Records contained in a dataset
====================
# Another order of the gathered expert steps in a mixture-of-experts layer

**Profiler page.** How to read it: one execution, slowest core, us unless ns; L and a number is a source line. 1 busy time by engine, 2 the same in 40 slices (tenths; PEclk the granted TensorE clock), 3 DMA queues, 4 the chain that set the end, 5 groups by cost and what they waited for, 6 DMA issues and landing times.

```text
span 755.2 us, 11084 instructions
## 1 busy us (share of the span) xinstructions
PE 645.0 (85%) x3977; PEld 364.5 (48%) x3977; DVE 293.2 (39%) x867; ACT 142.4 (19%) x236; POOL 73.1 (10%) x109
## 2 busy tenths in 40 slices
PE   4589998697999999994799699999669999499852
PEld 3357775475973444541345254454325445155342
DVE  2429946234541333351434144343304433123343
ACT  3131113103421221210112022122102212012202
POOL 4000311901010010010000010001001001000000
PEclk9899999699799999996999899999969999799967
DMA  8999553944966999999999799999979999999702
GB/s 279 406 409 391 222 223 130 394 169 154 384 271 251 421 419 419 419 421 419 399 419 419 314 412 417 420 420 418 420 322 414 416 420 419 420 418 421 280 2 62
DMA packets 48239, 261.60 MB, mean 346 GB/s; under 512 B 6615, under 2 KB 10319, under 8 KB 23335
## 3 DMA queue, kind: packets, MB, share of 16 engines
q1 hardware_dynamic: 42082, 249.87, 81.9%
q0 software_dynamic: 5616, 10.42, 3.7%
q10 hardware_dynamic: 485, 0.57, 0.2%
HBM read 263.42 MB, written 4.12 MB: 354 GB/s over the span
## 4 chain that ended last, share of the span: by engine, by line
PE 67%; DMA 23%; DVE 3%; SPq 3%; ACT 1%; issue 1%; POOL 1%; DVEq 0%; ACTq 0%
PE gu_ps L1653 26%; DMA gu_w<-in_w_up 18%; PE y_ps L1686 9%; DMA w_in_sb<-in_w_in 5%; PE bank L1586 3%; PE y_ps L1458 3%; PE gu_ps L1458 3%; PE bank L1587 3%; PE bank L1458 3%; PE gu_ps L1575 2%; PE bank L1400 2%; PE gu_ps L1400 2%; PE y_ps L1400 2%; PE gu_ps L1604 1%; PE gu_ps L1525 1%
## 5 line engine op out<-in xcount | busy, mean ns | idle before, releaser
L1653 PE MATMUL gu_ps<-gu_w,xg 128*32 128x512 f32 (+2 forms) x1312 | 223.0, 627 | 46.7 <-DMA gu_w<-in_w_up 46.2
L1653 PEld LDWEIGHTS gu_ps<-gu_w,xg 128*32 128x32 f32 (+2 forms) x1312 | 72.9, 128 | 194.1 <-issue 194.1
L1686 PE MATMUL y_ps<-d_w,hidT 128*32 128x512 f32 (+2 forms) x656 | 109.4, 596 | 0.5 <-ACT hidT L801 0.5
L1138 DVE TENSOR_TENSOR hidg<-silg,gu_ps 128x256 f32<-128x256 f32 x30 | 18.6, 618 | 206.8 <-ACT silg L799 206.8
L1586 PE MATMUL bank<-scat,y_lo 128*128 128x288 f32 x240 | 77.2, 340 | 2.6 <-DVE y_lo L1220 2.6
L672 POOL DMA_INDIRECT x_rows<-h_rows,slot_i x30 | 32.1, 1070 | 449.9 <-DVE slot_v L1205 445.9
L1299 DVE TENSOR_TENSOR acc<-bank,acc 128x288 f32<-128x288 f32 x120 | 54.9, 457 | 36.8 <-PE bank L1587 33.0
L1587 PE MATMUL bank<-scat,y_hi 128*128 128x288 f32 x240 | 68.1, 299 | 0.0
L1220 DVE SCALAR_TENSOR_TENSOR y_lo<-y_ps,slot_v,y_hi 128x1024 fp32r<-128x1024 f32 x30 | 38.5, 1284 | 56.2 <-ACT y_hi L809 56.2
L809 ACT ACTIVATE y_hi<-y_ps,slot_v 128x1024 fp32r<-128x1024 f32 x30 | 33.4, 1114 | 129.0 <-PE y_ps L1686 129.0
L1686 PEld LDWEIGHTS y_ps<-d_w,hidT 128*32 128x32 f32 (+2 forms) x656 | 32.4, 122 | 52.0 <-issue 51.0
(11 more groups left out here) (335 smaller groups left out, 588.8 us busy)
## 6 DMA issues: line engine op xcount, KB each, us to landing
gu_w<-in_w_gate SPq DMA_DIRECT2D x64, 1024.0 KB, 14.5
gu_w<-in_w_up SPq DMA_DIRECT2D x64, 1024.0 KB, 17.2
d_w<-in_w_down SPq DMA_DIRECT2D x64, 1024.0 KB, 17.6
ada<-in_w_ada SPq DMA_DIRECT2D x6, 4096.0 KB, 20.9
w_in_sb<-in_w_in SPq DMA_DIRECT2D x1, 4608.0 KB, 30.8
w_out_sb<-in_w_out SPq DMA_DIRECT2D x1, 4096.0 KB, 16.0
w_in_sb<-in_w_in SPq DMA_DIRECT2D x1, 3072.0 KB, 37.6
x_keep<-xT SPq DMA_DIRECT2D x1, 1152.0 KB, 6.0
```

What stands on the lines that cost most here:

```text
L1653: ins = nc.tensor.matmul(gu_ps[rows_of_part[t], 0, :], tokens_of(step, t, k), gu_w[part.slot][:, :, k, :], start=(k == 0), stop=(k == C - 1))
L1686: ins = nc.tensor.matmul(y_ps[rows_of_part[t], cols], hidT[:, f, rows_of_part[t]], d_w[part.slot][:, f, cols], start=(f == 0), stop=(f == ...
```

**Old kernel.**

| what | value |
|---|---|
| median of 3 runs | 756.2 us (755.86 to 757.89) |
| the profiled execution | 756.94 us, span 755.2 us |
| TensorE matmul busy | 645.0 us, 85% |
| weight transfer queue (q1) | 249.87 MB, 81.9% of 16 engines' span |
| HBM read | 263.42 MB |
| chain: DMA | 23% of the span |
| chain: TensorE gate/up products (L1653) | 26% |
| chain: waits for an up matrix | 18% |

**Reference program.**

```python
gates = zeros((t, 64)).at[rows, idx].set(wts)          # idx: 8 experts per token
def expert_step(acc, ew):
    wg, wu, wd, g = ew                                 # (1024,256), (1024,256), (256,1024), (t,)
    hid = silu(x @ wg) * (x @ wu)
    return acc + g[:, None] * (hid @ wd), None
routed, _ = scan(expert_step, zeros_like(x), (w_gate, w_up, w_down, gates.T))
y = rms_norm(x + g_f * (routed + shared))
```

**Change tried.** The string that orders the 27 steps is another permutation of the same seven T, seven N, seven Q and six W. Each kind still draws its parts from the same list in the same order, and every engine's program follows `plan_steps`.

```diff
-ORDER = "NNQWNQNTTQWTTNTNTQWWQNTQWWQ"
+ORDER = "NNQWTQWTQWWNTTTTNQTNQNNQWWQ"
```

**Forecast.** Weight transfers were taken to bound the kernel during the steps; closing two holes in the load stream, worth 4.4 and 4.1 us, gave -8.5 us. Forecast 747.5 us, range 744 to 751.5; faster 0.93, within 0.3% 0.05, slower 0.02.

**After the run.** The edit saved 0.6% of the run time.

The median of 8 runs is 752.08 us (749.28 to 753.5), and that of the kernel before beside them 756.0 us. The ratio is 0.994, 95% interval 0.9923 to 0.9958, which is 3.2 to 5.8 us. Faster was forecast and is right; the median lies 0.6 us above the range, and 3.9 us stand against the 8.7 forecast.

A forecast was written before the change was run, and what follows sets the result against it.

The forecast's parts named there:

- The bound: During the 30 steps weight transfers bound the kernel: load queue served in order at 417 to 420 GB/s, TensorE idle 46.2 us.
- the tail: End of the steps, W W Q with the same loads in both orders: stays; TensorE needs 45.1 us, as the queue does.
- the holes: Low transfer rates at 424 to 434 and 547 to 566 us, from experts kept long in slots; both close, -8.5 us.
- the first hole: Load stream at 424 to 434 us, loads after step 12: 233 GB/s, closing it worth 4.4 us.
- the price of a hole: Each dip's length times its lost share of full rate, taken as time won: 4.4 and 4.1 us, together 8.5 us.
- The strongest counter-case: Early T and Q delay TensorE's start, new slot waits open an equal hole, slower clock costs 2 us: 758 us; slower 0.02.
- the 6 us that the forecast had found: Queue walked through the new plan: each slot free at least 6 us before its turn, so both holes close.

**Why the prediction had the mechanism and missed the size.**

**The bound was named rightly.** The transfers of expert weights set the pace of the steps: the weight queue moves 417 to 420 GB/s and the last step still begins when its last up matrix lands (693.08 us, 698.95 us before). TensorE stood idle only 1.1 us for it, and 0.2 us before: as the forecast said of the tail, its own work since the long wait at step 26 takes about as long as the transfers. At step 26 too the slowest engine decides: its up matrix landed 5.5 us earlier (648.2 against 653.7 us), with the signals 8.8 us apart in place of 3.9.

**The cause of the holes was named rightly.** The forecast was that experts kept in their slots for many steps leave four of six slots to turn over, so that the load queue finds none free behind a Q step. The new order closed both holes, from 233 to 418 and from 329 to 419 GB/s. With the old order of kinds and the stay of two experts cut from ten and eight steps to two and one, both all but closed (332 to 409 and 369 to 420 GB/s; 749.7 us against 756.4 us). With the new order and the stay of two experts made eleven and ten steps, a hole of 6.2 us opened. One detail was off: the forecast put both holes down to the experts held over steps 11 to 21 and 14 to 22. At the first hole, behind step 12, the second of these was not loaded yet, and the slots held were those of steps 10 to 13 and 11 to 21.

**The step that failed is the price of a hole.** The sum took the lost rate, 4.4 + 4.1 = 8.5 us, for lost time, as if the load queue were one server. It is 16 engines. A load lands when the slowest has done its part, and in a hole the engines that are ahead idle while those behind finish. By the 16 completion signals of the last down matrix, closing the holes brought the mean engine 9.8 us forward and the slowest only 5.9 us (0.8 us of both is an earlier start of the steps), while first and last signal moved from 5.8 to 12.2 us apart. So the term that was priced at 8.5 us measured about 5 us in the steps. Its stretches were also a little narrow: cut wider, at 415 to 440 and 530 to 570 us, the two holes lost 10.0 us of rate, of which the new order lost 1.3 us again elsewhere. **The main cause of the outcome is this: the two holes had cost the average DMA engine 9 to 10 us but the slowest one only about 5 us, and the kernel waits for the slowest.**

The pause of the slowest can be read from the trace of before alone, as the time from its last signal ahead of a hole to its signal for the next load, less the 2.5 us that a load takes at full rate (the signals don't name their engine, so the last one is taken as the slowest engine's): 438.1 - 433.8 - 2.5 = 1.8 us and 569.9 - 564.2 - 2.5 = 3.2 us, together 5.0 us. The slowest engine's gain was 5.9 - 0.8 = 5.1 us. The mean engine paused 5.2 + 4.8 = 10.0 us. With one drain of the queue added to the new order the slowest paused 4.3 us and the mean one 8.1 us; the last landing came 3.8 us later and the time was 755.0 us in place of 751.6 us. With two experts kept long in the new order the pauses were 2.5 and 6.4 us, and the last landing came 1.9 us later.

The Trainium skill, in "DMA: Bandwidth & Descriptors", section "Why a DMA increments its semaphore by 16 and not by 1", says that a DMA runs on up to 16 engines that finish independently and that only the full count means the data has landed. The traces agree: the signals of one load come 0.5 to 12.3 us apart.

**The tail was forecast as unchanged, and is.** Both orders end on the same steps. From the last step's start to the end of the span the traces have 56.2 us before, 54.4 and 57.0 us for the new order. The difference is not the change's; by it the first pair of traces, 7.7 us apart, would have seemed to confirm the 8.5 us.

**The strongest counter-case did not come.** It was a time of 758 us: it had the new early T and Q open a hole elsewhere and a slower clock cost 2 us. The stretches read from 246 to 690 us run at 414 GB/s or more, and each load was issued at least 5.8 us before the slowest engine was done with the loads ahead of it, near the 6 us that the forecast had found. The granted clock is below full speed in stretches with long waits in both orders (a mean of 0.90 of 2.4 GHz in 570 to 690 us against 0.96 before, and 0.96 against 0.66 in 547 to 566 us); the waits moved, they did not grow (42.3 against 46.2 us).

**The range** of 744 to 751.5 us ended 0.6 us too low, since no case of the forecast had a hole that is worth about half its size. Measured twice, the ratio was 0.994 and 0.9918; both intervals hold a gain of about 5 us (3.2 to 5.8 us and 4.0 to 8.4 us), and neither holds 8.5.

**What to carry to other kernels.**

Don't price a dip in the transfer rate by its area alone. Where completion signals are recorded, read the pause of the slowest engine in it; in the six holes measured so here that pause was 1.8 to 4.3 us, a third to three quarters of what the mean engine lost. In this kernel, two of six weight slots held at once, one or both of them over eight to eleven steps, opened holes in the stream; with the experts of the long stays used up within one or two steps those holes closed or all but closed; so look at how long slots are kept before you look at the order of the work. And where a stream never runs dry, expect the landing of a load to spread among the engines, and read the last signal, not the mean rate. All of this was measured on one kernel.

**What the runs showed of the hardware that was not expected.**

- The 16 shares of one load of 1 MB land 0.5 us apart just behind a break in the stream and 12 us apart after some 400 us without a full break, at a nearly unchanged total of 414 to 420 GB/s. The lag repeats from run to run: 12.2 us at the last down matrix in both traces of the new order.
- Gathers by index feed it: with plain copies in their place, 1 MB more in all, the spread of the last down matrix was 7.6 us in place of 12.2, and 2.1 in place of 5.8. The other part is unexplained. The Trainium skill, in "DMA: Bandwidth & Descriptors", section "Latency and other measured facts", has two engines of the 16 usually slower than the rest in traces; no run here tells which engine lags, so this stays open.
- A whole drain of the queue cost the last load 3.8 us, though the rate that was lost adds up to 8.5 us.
====================
PROBLEM DETAILS >> Across the entries above, find each line with the word "Descriptors" and please copy it out.

ANSWER BOX >>
The Trainium skill, in "DMA: Bandwidth & Descriptors", section "Why a DMA increments its semaphore by 16 and not by 1", says that a DMA runs on up to 16 engines that finish independently and that only the full count means the data has landed. The traces agree: the signals of one load come 0.5 to 12.3 us apart.
- Gathers by index feed it: with plain copies in their place, 1 MB more in all, the spread of the last down matrix was 7.6 us in place of 12.2, and 2.1 in place of 5.8. The other part is unexplained. The Trainium skill, in "DMA: Bandwidth & Descriptors", section "Latency and other measured facts", has two engines of the 16 usually slower than the rest in traces; no run here tells which engine lags, so this stays open.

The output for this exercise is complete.